TASK TO COMPLETE >> Below are some records; quote exactly the lines from the one that contains "5. Are the two" through the one that contains "8. Consequence for", inclusive, and no others.

(Dataset items)
_ _ _ _ _

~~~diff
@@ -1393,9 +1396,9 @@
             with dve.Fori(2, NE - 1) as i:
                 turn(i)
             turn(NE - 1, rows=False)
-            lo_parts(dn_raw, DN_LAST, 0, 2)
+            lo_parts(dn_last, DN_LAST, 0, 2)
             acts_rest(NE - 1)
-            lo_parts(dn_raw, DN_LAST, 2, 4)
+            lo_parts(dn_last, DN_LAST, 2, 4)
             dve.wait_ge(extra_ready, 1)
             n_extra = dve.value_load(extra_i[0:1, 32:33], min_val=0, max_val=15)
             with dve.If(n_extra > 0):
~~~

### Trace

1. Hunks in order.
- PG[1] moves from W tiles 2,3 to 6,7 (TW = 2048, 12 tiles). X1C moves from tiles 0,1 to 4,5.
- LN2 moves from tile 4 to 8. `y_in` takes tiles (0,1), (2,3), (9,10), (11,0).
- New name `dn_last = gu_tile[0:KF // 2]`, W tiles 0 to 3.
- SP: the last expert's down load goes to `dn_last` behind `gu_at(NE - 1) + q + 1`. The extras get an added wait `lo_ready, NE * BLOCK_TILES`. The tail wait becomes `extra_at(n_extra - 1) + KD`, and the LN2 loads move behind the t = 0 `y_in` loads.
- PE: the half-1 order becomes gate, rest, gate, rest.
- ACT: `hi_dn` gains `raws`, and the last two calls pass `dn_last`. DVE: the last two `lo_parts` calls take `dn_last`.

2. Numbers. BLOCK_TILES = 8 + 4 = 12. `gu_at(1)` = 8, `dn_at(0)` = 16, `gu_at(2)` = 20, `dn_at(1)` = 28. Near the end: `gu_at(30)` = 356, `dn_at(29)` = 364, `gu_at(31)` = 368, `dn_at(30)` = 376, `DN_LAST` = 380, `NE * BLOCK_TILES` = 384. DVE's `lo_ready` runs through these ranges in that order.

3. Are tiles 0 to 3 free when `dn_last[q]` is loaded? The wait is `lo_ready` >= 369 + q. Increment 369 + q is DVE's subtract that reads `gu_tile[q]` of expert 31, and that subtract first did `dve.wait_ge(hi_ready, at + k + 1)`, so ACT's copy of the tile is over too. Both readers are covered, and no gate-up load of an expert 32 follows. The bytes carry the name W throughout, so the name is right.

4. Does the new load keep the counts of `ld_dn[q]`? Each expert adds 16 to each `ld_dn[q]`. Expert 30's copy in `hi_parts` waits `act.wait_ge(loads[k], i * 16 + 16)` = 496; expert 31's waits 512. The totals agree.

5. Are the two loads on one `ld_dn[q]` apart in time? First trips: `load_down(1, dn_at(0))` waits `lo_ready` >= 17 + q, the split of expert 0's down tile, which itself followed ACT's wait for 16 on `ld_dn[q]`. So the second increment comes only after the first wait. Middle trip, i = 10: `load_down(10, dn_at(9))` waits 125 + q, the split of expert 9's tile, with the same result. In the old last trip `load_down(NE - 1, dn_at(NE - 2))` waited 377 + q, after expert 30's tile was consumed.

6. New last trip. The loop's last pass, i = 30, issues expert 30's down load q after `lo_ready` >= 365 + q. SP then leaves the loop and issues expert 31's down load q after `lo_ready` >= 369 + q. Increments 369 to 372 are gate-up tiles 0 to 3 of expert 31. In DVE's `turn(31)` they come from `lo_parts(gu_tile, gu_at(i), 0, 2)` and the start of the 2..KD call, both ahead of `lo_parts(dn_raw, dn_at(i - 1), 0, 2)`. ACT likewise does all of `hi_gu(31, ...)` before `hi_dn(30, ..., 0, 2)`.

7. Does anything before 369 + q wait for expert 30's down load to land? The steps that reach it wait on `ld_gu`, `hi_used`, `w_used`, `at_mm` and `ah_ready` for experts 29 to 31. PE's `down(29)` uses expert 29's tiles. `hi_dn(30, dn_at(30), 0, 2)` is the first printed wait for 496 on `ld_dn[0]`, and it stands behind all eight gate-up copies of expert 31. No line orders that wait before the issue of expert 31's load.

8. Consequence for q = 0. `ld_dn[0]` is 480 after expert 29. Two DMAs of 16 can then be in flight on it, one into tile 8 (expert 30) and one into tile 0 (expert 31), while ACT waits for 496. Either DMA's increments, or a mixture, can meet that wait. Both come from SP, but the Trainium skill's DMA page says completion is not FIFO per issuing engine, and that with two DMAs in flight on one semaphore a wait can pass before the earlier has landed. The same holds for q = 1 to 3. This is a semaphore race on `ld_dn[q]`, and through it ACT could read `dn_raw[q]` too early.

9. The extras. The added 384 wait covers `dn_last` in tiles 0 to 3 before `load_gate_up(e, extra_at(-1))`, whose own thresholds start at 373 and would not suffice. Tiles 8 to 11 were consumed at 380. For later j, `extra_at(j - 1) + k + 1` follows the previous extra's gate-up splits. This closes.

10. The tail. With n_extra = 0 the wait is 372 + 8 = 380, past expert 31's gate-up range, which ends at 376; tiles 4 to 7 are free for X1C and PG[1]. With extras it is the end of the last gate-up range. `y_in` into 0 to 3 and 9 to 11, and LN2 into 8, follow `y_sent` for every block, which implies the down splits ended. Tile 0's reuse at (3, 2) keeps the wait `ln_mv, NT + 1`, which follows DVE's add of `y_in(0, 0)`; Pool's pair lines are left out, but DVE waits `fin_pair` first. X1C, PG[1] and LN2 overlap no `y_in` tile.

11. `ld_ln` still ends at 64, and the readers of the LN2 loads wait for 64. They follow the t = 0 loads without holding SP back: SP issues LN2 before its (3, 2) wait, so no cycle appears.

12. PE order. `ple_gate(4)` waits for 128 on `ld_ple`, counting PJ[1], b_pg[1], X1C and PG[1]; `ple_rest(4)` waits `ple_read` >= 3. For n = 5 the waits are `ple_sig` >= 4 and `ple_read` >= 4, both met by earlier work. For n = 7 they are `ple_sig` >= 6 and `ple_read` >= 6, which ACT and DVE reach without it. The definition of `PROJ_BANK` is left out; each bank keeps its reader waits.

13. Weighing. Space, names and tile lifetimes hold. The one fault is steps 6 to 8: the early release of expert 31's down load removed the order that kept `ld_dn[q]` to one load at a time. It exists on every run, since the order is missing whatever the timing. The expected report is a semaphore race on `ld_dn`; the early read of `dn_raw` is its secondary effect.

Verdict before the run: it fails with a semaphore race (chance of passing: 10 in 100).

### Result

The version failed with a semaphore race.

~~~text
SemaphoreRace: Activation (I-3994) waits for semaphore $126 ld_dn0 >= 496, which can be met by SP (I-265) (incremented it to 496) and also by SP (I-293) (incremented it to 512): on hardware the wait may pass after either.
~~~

_ _ _ _ _

SOLVED EXERCISE >>
5. Are the two loads on one `ld_dn[q]` apart in time? First trips: `load_down(1, dn_at(0))` waits `lo_ready` >= 17 + q, the split of expert 0's down tile, which itself followed ACT's wait for 16 on `ld_dn[q]`. So the second increment comes only after the first wait. Middle trip, i = 10: `load_down(10, dn_at(9))` waits 125 + q, the split of expert 9's tile, with the same result. In the old last trip `load_down(NE - 1, dn_at(NE - 2))` waited 377 + q, after expert 30's tile was consumed.

6. New last trip. The loop's last pass, i = 30, issues expert 30's down load q after `lo_ready` >= 365 + q. SP then leaves the loop and issues expert 31's down load q after `lo_ready` >= 369 + q. Increments 369 to 372 are gate-up tiles 0 to 3 of expert 31. In DVE's `turn(31)` they come from `lo_parts(gu_tile, gu_at(i), 0, 2)` and the start of the 2..KD call, both ahead of `lo_parts(dn_raw, dn_at(i - 1), 0, 2)`. ACT likewise does all of `hi_gu(31, ...)` before `hi_dn(30, ..., 0, 2)`.

7. Does anything before 369 + q wait for expert 30's down load to land? The steps that reach it wait on `ld_gu`, `hi_used`, `w_used`, `at_mm` and `ah_ready` for experts 29 to 31. PE's `down(29)` uses expert 29's tiles. `hi_dn(30, dn_at(30), 0, 2)` is the first printed wait for 496 on `ld_dn[0]`, and it stands behind all eight gate-up copies of expert 31. No line orders that wait before the issue of expert 31's load.

8. Consequence for q = 0. `ld_dn[0]` is 480 after expert 29. Two DMAs of 16 can then be in flight on it, one into tile 8 (expert 30) and one into tile 0 (expert 31), while ACT waits for 496. Either DMA's increments, or a mixture, can meet that wait. Both come from SP, but the Trainium skill's DMA page says completion is not FIFO per issuing engine, and that with two DMAs in flight on one semaphore a wait can pass before the earlier has landed. The same holds for q = 1 to 3. This is a semaphore race on `ld_dn[q]`, and through it ACT could read `dn_raw[q]` too early.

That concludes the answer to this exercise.